TRY IT:
Read through the material below and copy each line in which the word "QUARTER" occurs.

TASK INPUTS:

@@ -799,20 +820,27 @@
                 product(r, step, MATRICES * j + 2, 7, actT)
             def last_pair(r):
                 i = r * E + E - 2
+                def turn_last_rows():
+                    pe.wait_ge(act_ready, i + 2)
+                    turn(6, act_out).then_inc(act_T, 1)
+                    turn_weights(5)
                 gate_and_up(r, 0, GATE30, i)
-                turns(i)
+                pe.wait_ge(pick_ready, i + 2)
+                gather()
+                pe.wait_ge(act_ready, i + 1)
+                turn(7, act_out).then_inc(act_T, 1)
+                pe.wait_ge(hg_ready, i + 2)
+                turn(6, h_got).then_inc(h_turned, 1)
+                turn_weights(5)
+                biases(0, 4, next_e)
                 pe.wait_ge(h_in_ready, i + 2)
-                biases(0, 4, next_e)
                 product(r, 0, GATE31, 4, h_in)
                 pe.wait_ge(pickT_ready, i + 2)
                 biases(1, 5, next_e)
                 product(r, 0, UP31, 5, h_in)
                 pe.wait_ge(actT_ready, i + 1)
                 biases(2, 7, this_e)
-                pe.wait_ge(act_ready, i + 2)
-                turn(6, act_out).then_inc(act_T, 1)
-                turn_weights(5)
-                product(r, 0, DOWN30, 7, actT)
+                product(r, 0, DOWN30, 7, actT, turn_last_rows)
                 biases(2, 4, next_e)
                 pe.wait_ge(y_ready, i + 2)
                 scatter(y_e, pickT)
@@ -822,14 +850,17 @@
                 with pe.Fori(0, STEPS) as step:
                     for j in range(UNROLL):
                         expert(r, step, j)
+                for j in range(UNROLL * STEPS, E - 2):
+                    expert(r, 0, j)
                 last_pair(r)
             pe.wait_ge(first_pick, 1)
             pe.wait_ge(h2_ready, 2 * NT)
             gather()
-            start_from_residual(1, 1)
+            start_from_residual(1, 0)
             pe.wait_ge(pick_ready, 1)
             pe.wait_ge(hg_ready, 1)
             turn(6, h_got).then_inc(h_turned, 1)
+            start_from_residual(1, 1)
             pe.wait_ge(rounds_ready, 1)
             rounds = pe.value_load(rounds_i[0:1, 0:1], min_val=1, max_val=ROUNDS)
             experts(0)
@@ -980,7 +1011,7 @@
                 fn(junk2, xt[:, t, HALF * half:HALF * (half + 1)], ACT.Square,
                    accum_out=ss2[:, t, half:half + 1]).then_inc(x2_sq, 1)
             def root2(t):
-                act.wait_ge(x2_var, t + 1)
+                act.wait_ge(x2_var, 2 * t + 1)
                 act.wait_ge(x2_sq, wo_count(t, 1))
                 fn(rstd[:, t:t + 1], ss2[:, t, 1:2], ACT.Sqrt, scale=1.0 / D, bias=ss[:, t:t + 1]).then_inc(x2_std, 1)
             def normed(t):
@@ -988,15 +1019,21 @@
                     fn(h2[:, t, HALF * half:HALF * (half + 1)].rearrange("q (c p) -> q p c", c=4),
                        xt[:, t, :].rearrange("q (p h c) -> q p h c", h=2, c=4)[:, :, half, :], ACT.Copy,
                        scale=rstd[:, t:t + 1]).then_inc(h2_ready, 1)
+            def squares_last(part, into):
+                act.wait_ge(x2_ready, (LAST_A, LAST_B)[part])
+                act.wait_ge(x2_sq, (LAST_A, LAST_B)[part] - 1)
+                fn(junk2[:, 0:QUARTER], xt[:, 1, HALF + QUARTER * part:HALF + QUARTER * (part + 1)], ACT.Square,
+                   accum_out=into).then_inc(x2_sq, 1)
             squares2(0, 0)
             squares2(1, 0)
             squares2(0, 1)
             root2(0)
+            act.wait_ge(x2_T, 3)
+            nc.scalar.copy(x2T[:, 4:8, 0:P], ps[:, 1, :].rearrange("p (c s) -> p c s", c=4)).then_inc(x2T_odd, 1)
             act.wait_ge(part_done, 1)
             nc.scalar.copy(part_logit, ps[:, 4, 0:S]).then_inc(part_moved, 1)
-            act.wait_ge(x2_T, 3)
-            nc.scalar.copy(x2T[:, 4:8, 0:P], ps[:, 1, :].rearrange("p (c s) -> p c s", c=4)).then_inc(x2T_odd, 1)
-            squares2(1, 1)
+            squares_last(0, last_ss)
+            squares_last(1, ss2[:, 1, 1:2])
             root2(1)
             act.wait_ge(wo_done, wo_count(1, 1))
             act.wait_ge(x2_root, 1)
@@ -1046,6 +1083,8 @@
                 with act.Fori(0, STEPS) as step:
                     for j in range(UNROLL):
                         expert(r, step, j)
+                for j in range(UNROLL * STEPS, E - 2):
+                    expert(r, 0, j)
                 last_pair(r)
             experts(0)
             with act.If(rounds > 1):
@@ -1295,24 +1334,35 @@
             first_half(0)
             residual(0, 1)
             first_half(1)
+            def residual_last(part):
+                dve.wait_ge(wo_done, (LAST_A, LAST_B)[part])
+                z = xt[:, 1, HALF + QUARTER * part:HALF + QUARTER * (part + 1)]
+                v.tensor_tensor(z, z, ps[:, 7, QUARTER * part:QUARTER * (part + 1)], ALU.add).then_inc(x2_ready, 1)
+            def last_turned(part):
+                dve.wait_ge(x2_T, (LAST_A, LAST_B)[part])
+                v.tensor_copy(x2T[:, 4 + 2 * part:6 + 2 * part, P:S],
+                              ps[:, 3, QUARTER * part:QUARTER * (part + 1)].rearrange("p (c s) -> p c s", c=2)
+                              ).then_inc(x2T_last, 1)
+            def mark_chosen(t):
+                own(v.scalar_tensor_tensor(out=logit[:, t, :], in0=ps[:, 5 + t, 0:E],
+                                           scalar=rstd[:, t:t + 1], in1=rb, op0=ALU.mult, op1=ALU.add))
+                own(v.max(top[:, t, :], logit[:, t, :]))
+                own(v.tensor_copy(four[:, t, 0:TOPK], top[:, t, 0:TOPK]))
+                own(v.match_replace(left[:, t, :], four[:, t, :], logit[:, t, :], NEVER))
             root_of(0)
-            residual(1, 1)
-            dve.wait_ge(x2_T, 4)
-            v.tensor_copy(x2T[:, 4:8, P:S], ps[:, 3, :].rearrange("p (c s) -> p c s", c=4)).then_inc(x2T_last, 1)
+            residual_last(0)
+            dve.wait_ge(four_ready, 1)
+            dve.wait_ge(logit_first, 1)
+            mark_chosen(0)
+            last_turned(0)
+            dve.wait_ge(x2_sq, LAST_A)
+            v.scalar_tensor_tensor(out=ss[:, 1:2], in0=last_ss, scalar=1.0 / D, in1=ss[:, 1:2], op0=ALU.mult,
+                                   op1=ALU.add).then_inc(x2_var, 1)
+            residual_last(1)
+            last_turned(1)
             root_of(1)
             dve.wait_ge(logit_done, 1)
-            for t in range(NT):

ANSWER SPACE:
+                fn(junk2[:, 0:QUARTER], xt[:, 1, HALF + QUARTER * part:HALF + QUARTER * (part + 1)], ACT.Square,
+                z = xt[:, 1, HALF + QUARTER * part:HALF + QUARTER * (part + 1)]
+                v.tensor_tensor(z, z, ps[:, 7, QUARTER * part:QUARTER * (part + 1)], ALU.add).then_inc(x2_ready, 1)
+                              ps[:, 3, QUARTER * part:QUARTER * (part + 1)].rearrange("p (c s) -> p c s", c=2)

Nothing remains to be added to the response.